____ Records shown

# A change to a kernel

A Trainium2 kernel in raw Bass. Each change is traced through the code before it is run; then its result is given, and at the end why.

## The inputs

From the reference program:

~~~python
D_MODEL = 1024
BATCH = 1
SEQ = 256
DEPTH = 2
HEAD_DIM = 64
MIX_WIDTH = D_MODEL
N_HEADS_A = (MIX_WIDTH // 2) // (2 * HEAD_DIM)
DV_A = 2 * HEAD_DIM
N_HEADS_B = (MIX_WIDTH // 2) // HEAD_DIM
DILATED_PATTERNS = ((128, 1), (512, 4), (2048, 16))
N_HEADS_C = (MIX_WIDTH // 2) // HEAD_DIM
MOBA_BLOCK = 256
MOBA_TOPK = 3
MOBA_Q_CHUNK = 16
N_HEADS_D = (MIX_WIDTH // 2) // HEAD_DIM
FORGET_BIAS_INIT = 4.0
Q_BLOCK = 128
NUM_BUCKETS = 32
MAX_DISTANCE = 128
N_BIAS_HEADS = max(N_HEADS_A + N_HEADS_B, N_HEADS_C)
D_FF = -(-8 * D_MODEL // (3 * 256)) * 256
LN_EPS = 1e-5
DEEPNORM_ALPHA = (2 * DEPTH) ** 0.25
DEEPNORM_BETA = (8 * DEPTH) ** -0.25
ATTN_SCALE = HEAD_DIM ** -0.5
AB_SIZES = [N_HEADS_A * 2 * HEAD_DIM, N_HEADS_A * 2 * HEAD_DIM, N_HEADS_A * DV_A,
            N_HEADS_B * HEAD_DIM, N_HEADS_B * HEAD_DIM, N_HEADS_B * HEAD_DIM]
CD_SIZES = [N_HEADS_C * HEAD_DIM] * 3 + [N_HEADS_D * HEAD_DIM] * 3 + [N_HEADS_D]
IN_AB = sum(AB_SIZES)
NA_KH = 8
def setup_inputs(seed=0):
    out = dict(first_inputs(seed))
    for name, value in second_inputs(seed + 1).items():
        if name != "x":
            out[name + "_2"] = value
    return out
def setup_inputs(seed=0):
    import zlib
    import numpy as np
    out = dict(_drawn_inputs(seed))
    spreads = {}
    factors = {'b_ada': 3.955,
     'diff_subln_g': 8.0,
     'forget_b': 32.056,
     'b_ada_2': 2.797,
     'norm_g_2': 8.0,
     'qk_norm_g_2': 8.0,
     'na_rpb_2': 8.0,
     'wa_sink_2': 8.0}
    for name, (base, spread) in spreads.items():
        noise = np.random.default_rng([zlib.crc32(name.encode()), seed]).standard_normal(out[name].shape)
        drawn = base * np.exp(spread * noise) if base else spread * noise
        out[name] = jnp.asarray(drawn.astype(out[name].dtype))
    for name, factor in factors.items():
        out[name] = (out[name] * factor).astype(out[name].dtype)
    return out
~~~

________

◆ **What needs to be done**:
Stopping at the line containing "MOBA_BLOCK = 256", please repeat exactly every line from the very start of the entries, that line included, and nothing more.

◆ **Solution to this exercise**:
# A change to a kernel

A Trainium2 kernel in raw Bass. Each change is traced through the code before it is run; then its result is given, and at the end why.

## The inputs

From the reference program:

~~~python
D_MODEL = 1024
BATCH = 1
SEQ = 256
DEPTH = 2
HEAD_DIM = 64
MIX_WIDTH = D_MODEL
N_HEADS_A = (MIX_WIDTH // 2) // (2 * HEAD_DIM)
DV_A = 2 * HEAD_DIM
N_HEADS_B = (MIX_WIDTH // 2) // HEAD_DIM
DILATED_PATTERNS = ((128, 1), (512, 4), (2048, 16))
N_HEADS_C = (MIX_WIDTH // 2) // HEAD_DIM
MOBA_BLOCK = 256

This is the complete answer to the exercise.